● **TASK REQUIREMENTS**
Pull every line from the records that has the word "split" in it.

● **GIVEN DATA**
______________________________
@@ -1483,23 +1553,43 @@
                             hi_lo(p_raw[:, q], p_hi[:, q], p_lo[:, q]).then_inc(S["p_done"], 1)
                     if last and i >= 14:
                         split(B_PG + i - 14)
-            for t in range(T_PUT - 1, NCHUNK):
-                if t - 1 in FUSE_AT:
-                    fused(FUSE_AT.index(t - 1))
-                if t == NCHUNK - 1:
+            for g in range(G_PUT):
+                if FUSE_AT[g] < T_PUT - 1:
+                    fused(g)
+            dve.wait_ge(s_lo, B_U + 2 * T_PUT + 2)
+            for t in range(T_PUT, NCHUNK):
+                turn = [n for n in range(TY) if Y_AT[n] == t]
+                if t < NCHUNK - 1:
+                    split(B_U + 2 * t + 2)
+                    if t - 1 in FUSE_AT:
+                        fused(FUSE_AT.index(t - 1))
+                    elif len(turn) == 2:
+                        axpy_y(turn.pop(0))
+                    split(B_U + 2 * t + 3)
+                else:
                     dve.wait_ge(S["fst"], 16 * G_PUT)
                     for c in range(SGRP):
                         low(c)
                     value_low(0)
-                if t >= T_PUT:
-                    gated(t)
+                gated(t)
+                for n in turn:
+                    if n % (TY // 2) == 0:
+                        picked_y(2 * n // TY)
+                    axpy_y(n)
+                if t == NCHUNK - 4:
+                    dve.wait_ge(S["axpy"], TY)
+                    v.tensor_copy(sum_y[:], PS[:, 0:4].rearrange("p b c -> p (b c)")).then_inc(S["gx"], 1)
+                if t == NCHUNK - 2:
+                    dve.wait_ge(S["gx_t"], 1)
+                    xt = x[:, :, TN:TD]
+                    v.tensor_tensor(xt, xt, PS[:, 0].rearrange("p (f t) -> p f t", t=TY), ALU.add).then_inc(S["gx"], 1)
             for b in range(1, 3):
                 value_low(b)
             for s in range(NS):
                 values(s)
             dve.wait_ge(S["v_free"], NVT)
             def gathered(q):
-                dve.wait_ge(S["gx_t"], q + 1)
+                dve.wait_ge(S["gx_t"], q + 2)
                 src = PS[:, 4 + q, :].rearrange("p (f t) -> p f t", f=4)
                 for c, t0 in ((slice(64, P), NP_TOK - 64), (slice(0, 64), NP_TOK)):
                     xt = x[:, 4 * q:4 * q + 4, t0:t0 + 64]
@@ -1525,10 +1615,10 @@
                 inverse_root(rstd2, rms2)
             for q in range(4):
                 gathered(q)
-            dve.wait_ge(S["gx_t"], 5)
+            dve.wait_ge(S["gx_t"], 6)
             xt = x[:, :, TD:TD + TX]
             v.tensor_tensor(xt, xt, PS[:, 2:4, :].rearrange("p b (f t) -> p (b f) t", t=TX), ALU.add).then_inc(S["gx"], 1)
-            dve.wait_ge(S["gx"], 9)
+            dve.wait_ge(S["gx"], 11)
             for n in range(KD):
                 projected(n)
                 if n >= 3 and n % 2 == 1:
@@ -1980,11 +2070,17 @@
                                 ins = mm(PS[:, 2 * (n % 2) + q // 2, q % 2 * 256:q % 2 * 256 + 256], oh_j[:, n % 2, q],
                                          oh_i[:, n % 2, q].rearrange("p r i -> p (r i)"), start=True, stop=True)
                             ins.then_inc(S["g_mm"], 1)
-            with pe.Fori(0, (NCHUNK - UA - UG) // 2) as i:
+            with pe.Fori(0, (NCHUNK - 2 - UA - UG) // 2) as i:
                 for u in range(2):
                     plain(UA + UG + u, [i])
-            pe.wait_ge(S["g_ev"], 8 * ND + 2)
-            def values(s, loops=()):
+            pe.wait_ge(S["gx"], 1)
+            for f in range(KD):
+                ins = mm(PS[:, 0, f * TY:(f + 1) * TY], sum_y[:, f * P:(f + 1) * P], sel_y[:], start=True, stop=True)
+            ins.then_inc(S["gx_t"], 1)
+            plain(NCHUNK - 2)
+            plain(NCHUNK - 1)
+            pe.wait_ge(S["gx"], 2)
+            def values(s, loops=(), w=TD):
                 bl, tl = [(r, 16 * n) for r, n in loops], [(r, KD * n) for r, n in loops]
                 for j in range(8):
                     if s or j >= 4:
______________________________
● **RESPONSE TO THIS EXERCISE**
                         split(B_PG + i - 14)
+                    split(B_U + 2 * t + 2)
+                    split(B_U + 2 * t + 3)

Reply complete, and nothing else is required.